# Data extracted from a collection:
┄┄┄┄┄┄┄┄┄┄

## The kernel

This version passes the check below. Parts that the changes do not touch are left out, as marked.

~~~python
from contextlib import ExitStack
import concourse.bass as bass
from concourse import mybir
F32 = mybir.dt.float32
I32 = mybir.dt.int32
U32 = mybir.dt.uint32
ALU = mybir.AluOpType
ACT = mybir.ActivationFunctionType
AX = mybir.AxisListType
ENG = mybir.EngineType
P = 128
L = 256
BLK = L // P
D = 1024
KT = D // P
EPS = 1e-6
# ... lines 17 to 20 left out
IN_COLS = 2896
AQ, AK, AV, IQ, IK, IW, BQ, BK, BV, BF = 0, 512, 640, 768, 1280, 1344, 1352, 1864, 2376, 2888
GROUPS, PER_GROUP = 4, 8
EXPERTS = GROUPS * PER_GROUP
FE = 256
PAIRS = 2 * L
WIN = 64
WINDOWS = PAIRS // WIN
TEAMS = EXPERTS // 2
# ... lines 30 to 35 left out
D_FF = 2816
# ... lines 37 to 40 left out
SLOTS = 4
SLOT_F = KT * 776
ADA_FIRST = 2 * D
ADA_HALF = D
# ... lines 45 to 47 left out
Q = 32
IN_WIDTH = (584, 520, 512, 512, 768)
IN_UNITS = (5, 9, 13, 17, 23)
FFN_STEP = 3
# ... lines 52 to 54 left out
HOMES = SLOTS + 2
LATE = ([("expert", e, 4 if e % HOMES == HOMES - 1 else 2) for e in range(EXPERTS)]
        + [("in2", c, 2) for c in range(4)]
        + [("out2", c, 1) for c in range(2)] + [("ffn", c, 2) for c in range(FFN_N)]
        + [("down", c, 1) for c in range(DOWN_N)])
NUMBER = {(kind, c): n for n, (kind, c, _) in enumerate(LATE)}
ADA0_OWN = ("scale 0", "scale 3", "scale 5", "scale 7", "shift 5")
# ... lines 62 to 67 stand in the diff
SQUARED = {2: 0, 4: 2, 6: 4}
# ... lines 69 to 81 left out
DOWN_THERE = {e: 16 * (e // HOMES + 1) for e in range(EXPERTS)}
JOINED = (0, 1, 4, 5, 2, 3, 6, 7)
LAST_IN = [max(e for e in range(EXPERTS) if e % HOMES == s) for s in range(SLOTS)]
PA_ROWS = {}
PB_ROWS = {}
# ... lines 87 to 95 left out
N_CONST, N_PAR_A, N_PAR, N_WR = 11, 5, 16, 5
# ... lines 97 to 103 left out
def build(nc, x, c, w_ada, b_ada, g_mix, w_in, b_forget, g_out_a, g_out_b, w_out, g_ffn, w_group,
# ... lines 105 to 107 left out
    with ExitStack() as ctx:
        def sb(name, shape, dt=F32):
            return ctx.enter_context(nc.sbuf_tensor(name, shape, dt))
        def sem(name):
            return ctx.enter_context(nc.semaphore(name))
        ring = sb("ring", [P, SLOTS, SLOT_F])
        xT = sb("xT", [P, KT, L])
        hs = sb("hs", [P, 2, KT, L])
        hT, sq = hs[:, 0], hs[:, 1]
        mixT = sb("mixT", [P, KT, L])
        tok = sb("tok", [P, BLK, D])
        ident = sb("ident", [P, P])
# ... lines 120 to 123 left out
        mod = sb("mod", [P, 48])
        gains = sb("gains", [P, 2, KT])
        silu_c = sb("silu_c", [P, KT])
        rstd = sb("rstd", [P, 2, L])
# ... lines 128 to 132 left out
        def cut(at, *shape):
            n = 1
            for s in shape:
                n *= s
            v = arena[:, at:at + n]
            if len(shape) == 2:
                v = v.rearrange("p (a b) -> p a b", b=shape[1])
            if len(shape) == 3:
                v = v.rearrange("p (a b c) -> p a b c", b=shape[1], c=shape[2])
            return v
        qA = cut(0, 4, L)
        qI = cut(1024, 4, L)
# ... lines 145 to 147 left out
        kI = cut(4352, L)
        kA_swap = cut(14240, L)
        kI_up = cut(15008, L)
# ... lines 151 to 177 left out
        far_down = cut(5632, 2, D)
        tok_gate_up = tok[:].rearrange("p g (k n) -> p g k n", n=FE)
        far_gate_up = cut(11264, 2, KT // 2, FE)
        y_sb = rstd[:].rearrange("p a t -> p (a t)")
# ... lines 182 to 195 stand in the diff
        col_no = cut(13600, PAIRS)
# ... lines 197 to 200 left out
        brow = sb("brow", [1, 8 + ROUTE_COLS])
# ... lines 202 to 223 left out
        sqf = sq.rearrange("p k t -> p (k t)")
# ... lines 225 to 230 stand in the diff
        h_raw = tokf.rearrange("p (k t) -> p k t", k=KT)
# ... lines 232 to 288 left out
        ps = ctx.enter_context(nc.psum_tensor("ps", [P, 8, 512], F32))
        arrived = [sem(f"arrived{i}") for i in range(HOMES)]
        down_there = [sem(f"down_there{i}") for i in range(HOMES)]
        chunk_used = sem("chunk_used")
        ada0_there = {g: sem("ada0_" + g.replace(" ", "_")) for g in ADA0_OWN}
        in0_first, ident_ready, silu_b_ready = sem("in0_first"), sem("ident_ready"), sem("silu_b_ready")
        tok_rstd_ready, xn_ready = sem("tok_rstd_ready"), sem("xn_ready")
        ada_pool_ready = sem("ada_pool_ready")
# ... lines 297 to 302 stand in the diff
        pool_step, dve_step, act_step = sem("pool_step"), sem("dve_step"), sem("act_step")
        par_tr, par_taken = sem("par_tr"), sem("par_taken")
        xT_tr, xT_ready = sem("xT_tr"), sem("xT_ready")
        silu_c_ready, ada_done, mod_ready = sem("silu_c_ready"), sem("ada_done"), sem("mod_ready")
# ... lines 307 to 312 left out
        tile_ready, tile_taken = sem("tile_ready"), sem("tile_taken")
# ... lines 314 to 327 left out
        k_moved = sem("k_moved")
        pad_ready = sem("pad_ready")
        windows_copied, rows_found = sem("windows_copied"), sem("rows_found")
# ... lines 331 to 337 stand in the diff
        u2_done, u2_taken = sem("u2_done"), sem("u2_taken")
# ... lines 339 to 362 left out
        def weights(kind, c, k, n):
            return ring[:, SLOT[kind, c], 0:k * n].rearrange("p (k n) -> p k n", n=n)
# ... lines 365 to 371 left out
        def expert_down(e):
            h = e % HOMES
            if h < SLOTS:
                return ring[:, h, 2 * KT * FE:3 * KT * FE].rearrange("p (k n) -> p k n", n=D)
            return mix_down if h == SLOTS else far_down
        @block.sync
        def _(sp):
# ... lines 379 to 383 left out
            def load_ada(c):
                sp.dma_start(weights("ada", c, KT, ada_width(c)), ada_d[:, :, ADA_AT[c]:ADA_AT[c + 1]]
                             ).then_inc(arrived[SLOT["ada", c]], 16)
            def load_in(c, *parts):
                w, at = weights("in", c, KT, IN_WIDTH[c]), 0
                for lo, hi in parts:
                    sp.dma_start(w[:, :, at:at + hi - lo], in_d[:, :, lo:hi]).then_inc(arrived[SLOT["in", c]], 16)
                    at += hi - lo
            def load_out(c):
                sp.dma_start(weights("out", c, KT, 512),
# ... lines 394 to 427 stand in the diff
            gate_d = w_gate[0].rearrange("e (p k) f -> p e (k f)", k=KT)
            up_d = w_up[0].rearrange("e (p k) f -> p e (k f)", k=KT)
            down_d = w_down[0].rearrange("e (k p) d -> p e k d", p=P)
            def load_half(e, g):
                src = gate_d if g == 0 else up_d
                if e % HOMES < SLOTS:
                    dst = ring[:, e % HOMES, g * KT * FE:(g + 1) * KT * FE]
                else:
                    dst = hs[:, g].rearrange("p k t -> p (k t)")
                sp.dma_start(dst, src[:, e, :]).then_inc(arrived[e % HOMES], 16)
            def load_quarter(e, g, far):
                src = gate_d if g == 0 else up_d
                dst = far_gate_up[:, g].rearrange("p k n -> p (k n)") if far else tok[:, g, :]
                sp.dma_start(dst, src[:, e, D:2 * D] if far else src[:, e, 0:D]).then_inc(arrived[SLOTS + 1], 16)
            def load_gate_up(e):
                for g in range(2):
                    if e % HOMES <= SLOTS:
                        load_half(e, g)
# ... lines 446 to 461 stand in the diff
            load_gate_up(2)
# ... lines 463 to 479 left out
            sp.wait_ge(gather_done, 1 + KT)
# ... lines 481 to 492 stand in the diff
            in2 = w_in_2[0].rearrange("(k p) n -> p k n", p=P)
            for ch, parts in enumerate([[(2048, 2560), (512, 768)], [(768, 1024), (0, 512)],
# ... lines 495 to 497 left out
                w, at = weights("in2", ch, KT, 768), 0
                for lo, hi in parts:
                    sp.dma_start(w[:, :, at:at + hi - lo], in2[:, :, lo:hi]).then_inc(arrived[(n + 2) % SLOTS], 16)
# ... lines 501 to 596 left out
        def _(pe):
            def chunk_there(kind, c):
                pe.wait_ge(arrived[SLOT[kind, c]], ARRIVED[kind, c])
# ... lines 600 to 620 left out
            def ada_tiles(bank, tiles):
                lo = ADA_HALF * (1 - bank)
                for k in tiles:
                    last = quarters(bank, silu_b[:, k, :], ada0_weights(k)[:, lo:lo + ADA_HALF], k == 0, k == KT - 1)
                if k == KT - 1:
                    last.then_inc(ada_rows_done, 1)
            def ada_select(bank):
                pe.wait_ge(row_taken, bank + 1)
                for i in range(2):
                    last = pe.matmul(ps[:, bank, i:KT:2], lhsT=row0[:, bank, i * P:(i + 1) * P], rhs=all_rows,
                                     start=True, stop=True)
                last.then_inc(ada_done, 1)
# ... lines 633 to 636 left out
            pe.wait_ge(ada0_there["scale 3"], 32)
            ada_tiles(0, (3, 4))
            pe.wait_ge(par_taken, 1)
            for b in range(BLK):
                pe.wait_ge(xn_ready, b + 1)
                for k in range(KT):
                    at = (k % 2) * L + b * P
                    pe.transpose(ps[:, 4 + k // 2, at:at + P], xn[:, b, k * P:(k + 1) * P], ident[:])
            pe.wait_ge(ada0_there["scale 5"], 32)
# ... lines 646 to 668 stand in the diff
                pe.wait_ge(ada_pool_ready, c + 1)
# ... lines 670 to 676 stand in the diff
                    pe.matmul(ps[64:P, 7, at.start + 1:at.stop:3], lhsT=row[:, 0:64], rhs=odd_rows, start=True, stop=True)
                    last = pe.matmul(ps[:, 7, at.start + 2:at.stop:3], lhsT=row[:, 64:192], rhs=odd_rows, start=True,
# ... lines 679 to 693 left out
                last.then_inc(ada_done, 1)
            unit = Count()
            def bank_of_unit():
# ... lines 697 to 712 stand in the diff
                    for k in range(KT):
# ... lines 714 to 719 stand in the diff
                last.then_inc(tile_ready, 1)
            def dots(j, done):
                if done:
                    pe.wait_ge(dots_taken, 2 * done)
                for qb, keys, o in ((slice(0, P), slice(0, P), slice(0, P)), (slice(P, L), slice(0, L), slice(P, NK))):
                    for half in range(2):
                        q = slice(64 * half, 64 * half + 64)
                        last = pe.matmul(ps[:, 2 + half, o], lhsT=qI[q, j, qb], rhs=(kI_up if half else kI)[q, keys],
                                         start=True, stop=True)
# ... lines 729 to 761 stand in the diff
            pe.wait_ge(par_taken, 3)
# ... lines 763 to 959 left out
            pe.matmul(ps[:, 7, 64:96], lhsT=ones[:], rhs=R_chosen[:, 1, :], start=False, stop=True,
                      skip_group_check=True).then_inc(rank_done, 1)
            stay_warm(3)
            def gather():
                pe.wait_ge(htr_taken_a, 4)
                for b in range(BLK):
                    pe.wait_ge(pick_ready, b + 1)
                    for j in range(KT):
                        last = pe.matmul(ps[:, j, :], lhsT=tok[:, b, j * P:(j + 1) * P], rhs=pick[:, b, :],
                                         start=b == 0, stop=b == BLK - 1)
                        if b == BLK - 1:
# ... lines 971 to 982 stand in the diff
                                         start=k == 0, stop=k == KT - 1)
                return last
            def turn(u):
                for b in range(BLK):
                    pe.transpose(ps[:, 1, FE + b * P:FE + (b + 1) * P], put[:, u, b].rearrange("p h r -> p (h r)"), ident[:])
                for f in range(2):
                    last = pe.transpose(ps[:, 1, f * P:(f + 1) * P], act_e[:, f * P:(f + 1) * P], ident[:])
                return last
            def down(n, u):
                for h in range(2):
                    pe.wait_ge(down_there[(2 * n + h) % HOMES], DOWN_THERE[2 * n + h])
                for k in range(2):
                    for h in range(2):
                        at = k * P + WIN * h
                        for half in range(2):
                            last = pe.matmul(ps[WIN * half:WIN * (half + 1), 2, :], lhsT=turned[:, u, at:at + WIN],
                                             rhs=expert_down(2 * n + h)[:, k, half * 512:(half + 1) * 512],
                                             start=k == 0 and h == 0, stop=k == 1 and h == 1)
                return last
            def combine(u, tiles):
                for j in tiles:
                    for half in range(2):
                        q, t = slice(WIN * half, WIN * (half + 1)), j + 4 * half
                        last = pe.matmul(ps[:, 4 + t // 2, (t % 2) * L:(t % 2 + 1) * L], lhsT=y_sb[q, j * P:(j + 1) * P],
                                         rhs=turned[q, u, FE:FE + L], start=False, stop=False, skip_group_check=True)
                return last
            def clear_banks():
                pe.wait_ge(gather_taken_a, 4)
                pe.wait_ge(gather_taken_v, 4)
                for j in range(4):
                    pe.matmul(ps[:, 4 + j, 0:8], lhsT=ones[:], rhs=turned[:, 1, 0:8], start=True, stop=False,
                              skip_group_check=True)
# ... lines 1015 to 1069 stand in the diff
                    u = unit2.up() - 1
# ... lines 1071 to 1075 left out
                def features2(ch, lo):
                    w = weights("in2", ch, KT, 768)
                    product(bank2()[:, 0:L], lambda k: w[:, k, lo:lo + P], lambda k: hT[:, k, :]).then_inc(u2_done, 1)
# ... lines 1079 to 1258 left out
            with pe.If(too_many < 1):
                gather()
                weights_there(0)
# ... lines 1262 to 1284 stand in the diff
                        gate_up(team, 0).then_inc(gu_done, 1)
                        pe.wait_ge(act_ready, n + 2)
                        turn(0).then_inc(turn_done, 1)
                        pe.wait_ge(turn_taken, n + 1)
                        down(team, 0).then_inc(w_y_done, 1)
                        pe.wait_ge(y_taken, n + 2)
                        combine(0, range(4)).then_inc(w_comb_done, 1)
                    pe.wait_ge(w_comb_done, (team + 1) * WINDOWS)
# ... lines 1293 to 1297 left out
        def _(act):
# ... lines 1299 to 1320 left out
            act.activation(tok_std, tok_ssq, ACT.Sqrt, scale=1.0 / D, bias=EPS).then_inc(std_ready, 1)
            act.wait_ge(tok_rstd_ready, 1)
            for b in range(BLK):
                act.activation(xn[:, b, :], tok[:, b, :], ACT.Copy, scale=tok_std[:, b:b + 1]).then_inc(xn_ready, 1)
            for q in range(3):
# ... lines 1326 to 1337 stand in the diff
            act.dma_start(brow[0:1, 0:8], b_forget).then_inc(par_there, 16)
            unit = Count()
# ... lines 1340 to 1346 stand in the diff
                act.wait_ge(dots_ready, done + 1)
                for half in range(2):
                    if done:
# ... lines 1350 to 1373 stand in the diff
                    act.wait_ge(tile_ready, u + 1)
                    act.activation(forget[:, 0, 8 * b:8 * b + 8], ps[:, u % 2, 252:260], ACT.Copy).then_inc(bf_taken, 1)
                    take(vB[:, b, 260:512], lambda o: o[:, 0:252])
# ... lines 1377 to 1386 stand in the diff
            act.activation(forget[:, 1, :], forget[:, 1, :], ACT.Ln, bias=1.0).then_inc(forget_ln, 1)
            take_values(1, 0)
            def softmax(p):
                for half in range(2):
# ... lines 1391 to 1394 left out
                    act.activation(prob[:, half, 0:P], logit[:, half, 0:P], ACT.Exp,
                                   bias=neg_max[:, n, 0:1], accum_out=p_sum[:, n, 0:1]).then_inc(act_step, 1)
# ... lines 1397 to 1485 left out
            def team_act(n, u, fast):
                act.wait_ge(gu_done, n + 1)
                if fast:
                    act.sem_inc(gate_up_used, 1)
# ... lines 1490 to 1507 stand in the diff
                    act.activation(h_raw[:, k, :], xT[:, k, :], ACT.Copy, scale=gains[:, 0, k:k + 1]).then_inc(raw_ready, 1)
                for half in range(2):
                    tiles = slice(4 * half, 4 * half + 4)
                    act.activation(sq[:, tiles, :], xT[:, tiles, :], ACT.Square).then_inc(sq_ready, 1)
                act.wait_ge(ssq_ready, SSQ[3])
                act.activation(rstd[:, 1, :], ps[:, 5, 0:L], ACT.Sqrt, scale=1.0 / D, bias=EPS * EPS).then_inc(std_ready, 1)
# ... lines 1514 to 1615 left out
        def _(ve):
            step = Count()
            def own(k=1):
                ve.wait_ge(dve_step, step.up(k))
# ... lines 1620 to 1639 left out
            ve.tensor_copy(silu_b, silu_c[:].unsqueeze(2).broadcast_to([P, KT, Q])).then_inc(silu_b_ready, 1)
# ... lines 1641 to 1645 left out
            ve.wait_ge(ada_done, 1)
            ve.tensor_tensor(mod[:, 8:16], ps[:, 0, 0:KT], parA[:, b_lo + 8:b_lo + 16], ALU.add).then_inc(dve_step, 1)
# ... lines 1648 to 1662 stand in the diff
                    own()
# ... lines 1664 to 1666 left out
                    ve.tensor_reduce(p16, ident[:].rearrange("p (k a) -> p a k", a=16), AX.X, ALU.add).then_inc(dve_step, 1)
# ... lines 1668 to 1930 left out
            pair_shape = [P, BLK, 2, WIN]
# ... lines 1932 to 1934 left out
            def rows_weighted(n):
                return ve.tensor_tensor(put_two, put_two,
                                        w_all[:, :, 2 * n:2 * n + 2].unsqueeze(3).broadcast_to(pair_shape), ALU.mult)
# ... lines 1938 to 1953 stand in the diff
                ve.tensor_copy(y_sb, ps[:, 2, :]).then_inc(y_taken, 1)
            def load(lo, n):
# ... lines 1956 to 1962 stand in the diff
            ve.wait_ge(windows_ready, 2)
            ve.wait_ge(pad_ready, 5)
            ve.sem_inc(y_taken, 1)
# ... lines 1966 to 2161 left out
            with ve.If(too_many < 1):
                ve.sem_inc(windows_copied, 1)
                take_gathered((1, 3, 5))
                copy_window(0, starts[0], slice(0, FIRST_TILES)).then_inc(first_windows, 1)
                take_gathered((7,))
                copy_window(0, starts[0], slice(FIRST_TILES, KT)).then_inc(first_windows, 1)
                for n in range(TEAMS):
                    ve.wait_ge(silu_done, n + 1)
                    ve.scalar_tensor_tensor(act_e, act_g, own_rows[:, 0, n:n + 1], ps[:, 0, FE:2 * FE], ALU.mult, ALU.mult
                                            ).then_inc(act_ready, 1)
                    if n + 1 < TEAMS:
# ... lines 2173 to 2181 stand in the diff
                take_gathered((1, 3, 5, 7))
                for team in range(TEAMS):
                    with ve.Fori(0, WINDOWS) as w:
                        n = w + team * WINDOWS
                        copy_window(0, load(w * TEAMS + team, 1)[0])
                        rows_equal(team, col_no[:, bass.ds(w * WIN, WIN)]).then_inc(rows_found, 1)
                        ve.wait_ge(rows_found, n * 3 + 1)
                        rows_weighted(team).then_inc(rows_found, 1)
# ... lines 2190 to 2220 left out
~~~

┄┄┄┄┄┄┄┄┄┄

# TRY IT:
Once you find the string "enumerate" in a line of the records, copy that line.

# SOLVED EXERCISE:
NUMBER = {(kind, c): n for n, (kind, c, _) in enumerate(LATE)}
            for ch, parts in enumerate([[(2048, 2560), (512, 768)], [(768, 1024), (0, 512)],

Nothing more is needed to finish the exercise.